◆ Activity ◆
Every line with the string "offs" must be copied from the entries below.

════

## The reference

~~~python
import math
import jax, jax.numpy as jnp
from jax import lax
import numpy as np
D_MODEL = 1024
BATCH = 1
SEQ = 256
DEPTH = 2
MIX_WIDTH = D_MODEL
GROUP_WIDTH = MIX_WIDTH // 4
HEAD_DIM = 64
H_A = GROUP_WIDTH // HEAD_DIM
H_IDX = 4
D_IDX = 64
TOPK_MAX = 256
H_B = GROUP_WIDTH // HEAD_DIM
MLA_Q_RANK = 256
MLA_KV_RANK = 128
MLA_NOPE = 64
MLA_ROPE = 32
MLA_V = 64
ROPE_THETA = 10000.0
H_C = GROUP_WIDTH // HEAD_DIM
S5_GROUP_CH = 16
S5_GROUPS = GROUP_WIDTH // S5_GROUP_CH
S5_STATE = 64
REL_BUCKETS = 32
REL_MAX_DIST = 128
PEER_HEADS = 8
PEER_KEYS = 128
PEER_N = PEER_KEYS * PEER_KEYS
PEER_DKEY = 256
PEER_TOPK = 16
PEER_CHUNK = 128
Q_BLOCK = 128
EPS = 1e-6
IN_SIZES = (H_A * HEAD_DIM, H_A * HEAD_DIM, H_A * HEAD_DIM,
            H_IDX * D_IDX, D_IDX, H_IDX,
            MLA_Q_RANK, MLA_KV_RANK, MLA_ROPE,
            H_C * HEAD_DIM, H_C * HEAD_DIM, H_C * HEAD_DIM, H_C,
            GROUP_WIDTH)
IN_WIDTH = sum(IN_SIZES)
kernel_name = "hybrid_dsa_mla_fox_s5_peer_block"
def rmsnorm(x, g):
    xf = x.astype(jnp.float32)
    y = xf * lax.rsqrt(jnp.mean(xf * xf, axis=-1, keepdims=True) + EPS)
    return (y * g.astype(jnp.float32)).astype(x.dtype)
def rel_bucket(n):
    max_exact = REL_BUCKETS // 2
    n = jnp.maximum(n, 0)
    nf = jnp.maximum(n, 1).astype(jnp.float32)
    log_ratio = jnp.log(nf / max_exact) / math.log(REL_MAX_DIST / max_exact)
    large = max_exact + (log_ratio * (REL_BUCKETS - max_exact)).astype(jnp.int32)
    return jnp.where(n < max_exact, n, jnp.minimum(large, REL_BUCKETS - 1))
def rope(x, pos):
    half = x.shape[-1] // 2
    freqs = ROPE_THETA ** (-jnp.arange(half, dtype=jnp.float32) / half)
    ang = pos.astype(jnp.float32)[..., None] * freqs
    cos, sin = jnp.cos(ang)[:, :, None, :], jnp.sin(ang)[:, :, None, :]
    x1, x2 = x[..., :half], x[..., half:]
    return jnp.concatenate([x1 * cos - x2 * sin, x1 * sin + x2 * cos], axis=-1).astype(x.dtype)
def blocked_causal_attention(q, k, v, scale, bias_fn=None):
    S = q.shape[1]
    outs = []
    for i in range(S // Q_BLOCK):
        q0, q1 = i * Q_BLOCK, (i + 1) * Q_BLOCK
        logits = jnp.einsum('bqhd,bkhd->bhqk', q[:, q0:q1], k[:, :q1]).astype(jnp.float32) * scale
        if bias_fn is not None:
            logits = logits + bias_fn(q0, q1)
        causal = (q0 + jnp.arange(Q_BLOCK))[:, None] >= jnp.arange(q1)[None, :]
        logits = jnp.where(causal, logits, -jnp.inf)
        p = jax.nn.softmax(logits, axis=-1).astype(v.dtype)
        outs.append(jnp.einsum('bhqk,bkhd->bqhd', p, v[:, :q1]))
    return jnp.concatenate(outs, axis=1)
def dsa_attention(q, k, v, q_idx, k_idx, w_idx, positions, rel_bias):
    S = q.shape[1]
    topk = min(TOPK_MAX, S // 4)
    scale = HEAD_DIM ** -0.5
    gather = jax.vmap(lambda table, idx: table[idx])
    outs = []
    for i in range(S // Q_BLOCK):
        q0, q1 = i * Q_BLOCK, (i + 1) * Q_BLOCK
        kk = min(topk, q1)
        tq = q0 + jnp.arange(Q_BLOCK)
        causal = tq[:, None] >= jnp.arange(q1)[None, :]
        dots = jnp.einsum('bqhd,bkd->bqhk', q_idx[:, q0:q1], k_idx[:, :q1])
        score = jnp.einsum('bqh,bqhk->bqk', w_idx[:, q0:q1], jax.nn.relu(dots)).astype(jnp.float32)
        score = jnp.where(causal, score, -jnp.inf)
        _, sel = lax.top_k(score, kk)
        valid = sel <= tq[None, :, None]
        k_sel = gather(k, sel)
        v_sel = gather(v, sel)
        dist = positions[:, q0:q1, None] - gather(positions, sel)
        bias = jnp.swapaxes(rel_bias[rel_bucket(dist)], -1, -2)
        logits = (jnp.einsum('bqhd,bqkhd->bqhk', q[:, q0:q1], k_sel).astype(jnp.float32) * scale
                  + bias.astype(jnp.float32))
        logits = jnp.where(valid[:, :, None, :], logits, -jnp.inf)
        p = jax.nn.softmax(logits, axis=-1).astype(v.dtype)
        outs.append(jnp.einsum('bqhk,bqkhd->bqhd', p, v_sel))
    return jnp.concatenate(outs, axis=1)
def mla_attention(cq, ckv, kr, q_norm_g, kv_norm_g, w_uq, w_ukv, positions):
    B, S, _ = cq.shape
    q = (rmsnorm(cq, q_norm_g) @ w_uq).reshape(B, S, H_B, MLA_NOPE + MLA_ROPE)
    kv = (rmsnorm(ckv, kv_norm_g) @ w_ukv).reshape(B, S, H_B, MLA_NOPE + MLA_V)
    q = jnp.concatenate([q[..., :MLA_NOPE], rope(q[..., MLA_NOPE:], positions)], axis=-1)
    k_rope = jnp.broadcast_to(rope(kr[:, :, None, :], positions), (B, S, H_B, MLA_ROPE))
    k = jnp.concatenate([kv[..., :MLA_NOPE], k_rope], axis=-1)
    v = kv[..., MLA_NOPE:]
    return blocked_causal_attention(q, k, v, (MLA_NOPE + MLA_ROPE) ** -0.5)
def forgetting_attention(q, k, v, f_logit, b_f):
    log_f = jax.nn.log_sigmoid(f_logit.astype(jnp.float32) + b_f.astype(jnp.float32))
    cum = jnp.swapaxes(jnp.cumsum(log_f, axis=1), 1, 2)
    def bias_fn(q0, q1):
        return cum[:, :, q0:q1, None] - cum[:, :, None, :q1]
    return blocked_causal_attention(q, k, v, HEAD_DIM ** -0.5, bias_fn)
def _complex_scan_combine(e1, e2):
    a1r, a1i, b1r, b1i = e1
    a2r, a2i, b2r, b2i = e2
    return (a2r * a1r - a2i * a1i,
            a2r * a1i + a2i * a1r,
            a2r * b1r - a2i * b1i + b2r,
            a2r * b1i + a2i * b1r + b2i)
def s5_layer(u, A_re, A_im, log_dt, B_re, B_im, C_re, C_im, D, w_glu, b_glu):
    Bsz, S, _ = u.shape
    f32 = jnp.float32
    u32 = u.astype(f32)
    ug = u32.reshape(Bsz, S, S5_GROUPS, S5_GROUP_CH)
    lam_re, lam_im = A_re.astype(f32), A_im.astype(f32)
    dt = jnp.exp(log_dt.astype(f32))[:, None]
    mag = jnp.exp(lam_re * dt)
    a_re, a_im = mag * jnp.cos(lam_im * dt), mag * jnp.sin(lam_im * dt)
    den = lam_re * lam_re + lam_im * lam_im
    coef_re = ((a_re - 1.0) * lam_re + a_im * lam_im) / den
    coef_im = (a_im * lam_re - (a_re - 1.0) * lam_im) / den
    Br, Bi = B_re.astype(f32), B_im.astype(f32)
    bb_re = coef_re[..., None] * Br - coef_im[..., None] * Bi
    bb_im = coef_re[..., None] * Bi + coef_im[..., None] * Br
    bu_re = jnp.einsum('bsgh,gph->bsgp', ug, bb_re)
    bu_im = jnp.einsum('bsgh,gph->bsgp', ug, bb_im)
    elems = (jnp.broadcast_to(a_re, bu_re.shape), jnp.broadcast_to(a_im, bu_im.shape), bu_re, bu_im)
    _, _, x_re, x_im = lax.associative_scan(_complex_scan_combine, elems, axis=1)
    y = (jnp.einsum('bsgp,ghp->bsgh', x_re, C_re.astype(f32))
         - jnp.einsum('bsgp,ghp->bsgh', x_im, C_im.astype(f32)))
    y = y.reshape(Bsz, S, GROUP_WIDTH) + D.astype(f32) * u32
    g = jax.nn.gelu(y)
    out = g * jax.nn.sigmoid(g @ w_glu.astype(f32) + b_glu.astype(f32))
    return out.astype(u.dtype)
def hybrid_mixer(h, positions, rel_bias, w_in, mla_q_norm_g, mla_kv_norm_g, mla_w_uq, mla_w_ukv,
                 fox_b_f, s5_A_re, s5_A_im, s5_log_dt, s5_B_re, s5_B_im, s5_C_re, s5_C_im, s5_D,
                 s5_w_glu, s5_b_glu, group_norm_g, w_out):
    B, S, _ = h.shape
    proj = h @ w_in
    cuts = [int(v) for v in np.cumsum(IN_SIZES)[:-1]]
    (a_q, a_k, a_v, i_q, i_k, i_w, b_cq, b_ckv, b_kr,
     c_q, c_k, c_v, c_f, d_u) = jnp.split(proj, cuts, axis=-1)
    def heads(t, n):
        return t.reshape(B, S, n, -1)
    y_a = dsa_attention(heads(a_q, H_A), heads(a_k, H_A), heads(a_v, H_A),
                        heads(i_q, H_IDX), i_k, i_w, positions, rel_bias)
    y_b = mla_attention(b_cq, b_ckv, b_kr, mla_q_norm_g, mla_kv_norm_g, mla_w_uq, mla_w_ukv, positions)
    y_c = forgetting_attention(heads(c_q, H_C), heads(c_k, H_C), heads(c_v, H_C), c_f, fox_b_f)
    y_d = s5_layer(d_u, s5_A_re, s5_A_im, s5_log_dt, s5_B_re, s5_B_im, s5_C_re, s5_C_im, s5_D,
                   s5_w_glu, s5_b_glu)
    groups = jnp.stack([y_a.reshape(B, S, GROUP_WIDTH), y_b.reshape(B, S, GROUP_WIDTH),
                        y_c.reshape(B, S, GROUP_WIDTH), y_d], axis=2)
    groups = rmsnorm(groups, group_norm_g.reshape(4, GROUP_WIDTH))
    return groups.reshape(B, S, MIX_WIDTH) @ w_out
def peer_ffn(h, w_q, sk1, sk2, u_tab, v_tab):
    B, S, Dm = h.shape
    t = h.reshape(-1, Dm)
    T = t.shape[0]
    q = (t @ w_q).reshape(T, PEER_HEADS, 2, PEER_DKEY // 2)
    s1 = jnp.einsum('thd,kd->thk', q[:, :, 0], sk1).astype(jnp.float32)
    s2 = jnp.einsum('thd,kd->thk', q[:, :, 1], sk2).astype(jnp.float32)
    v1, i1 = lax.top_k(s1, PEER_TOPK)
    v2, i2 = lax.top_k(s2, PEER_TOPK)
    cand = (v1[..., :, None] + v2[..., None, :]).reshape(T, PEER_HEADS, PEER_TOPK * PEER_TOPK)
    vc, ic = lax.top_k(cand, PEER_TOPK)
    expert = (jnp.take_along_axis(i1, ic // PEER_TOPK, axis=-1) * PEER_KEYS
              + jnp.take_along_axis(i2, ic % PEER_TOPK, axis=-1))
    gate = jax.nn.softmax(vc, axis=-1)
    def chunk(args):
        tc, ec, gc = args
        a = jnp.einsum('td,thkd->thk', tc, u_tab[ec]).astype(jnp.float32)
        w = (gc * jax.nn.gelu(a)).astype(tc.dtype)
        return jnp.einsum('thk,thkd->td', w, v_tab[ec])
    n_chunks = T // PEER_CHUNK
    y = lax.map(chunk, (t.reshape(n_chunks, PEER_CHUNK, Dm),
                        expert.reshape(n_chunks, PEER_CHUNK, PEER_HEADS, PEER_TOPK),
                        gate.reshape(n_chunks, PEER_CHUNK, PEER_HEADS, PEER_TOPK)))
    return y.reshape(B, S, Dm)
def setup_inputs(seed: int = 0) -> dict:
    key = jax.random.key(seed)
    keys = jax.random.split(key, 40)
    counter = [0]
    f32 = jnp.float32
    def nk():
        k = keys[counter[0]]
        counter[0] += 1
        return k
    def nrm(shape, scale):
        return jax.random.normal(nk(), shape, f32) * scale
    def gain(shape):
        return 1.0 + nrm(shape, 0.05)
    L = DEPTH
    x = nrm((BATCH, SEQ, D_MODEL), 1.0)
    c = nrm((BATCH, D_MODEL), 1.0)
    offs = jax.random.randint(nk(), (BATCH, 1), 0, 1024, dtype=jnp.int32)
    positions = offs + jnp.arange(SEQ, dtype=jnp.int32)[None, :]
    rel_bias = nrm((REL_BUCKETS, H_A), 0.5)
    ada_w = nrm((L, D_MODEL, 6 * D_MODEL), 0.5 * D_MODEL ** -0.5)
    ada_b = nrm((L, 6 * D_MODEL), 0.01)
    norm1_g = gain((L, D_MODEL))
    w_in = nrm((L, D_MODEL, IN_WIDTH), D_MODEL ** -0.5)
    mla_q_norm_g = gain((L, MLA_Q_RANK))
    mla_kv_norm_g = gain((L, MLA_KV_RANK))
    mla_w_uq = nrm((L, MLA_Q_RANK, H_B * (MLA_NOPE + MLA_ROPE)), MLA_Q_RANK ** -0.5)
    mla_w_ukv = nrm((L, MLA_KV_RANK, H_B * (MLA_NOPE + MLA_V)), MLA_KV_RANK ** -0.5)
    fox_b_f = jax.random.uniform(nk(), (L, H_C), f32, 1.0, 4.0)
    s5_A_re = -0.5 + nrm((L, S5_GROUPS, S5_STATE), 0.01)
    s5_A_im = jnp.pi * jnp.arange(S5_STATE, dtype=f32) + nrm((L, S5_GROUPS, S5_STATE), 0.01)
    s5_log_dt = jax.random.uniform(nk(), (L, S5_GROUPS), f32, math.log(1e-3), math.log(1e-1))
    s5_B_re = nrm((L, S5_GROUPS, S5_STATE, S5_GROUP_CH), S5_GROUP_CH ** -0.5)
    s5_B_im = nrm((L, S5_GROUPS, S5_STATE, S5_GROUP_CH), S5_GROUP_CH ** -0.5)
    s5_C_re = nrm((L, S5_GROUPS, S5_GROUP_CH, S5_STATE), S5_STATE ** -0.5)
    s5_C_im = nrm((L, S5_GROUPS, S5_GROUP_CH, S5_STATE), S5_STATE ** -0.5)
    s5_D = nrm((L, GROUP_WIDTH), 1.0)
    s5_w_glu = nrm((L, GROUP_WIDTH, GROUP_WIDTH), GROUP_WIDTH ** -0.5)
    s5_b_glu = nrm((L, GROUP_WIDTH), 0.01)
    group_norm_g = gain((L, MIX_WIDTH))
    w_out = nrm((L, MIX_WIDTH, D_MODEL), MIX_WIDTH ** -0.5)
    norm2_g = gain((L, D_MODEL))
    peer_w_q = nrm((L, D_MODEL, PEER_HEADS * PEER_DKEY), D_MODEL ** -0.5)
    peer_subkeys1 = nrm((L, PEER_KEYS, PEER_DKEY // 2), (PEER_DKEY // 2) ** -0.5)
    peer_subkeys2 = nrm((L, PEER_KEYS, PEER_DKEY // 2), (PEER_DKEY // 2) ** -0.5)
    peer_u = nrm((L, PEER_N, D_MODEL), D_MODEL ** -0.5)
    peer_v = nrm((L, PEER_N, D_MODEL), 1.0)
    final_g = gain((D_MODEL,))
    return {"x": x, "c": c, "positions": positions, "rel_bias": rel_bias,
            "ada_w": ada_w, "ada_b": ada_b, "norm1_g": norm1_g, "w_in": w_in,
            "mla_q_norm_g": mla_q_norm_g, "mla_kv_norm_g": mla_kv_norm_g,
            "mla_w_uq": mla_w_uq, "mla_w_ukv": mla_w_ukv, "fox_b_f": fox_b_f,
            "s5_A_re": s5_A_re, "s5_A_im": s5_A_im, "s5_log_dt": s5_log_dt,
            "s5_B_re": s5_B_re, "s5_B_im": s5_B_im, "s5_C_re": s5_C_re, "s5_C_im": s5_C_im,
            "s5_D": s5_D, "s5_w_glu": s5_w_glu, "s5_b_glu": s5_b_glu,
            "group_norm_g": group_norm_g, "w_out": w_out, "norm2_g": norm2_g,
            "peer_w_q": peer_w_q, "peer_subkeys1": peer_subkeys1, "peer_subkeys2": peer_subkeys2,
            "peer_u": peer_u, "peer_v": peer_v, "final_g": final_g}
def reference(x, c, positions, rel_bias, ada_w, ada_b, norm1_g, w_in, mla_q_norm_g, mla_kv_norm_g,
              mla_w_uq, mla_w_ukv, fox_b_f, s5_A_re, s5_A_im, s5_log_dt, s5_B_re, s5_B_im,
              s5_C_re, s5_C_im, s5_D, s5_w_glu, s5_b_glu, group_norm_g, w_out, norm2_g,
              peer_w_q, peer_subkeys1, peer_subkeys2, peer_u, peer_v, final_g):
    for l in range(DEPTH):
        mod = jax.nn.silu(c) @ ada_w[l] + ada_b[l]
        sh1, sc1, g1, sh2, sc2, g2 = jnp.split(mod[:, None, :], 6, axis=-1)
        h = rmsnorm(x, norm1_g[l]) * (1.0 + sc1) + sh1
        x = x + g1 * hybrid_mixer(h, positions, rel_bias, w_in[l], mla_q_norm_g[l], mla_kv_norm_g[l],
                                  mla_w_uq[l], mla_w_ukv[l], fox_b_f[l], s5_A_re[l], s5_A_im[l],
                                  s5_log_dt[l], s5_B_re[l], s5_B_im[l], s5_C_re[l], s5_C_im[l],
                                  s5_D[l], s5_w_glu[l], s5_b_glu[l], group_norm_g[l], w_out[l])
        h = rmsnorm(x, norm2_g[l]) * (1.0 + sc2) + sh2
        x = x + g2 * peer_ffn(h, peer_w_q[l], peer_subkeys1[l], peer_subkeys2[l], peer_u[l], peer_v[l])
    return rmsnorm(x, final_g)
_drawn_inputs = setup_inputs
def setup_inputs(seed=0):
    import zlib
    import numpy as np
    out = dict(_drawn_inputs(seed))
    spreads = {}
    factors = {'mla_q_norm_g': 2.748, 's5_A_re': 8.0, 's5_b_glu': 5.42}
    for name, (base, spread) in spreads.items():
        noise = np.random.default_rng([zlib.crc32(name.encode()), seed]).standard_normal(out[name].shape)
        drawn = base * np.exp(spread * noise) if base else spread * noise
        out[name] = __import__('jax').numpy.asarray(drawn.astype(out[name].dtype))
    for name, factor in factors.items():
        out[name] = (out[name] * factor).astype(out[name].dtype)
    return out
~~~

════

◆ Written solution ◆
    offs = jax.random.randint(nk(), (BATCH, 1), 0, 1024, dtype=jnp.int32)
    positions = offs + jnp.arange(SEQ, dtype=jnp.int32)[None, :]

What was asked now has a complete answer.